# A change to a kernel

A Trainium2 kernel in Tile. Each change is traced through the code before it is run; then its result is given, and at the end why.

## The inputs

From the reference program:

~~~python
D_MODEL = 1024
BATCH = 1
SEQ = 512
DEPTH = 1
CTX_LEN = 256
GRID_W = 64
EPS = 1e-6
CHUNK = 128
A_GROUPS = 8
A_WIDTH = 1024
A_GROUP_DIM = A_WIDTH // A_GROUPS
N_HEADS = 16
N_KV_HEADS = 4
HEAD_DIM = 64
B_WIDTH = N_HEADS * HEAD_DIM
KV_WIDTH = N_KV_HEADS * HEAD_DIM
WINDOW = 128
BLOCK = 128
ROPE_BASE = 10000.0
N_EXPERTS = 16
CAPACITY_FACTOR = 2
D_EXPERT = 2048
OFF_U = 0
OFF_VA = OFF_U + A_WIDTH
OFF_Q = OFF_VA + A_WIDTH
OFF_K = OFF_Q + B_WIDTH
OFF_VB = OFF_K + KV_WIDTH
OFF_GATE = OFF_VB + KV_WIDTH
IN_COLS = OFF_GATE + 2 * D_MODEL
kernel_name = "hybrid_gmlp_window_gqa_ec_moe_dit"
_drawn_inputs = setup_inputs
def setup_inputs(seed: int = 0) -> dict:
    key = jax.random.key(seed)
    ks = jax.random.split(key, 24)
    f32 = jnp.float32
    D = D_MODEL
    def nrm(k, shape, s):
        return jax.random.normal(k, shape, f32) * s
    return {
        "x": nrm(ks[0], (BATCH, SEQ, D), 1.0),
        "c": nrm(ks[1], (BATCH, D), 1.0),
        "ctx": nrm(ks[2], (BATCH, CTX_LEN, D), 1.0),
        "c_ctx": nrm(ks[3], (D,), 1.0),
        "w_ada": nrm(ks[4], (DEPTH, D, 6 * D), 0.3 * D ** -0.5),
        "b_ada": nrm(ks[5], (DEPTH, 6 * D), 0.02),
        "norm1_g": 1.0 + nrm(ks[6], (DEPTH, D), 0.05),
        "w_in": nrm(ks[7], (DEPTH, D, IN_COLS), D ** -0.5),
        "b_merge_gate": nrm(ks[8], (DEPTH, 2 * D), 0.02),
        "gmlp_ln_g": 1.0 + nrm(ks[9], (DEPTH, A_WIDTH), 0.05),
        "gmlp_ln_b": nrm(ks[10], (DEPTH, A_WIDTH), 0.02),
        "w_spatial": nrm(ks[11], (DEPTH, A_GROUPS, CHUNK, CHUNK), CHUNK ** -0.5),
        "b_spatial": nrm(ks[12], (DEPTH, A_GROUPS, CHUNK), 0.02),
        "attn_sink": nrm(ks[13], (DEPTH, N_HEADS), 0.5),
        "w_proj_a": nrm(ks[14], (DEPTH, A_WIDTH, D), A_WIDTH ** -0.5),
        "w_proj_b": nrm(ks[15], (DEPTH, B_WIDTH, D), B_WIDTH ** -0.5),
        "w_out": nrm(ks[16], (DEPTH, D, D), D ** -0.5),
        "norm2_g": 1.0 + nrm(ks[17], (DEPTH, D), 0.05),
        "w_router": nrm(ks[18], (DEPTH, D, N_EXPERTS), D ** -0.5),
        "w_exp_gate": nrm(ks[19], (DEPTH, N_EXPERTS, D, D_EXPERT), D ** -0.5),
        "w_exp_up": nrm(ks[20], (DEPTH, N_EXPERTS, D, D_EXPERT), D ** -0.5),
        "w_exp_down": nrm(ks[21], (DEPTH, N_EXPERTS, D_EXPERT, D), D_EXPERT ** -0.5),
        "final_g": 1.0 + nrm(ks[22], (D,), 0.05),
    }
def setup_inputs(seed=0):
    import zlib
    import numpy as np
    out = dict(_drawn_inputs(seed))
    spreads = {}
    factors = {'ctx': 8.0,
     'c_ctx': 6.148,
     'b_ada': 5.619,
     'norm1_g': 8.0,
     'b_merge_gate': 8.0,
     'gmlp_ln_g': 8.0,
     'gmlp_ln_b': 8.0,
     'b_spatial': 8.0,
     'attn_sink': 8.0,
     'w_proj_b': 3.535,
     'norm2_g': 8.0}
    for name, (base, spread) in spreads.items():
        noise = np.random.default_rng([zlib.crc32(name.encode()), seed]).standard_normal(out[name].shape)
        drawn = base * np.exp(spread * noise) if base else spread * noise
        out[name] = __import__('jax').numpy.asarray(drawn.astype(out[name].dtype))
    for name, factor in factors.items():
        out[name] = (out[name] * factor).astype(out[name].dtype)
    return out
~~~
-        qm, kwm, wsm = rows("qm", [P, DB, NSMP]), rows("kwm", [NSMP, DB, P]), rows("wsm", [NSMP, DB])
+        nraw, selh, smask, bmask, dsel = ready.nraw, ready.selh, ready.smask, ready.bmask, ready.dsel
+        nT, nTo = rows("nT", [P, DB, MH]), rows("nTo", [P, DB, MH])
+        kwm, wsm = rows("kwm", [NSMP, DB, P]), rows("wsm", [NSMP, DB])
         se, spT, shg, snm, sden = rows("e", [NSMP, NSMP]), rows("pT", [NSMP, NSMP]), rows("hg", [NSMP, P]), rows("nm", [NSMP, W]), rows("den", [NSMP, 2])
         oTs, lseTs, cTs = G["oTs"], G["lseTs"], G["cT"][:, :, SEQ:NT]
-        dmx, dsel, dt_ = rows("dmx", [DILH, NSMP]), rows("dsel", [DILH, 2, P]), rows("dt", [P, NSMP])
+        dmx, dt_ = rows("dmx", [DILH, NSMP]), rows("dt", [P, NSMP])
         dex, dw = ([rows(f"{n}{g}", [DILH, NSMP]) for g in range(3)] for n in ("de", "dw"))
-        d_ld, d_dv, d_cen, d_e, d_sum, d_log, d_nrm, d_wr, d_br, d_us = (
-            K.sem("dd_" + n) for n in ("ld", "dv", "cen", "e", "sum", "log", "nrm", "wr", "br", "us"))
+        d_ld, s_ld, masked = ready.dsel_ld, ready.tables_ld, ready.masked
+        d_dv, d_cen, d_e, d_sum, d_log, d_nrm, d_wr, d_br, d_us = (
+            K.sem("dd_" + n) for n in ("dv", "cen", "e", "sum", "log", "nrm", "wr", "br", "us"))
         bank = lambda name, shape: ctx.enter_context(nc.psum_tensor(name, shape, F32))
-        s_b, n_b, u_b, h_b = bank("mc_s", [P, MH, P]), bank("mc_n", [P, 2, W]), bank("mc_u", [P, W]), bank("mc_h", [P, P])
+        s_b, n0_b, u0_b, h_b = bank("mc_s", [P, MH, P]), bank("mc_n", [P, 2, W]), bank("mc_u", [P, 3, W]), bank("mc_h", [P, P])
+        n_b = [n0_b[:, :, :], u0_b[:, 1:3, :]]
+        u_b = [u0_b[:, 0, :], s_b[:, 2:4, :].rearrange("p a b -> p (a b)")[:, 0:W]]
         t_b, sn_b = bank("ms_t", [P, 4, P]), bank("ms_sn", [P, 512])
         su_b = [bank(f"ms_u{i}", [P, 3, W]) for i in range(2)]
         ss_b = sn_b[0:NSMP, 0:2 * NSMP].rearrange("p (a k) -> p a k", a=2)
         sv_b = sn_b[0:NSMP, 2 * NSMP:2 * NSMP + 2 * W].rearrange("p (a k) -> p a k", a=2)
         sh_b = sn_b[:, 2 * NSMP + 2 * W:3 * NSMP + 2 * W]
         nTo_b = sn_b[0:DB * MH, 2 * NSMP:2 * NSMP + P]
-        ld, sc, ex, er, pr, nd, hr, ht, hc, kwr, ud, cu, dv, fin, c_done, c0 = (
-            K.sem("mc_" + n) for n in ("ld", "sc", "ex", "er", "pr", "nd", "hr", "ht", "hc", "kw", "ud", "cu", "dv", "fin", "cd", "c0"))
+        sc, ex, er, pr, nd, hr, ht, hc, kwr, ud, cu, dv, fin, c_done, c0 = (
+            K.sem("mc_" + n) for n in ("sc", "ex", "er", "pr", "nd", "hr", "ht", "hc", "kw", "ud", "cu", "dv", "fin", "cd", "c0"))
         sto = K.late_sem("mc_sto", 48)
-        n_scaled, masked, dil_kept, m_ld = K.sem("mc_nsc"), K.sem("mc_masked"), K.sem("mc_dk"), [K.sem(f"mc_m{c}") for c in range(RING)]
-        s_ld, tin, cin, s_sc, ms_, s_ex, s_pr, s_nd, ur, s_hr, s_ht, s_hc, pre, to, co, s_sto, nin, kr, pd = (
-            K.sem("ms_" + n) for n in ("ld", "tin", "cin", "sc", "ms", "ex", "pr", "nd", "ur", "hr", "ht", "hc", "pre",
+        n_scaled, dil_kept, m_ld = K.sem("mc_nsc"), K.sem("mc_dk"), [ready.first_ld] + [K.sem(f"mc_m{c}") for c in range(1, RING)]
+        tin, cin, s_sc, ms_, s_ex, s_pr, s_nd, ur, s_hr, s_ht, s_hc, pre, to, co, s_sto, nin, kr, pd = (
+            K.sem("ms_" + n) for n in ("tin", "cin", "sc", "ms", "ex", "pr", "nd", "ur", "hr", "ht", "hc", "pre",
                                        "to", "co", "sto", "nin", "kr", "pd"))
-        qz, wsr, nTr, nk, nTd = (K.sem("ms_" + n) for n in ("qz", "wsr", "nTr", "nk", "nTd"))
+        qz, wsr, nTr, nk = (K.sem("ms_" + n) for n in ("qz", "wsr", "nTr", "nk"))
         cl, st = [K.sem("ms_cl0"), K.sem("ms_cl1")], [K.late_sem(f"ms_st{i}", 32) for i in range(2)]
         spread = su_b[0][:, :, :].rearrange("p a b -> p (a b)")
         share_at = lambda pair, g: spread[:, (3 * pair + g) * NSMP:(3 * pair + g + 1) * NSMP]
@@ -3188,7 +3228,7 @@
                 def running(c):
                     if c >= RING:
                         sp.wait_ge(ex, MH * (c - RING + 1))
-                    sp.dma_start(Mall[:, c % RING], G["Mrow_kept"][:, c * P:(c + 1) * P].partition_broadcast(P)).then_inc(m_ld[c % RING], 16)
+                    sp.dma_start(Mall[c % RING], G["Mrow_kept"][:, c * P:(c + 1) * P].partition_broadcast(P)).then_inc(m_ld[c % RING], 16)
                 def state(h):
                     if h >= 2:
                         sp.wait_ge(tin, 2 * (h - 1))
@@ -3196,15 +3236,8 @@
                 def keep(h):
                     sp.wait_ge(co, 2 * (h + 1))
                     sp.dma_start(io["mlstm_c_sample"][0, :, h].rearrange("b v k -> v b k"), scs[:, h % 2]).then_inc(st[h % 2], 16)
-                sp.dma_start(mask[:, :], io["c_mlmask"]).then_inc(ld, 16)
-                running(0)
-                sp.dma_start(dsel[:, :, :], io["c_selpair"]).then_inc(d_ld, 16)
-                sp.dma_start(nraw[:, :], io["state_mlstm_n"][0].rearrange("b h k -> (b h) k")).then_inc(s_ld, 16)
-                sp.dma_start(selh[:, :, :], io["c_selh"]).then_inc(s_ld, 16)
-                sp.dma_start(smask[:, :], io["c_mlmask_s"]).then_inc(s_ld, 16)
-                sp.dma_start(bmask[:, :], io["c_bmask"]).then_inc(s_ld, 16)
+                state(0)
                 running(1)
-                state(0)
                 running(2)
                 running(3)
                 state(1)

→ **WHAT THIS TASK INVOLVES**
Reproduce each line above that contains "return".

→ **RESPONSE AREA**
        return jax.random.normal(k, shape, f32) * s
    return {
    return out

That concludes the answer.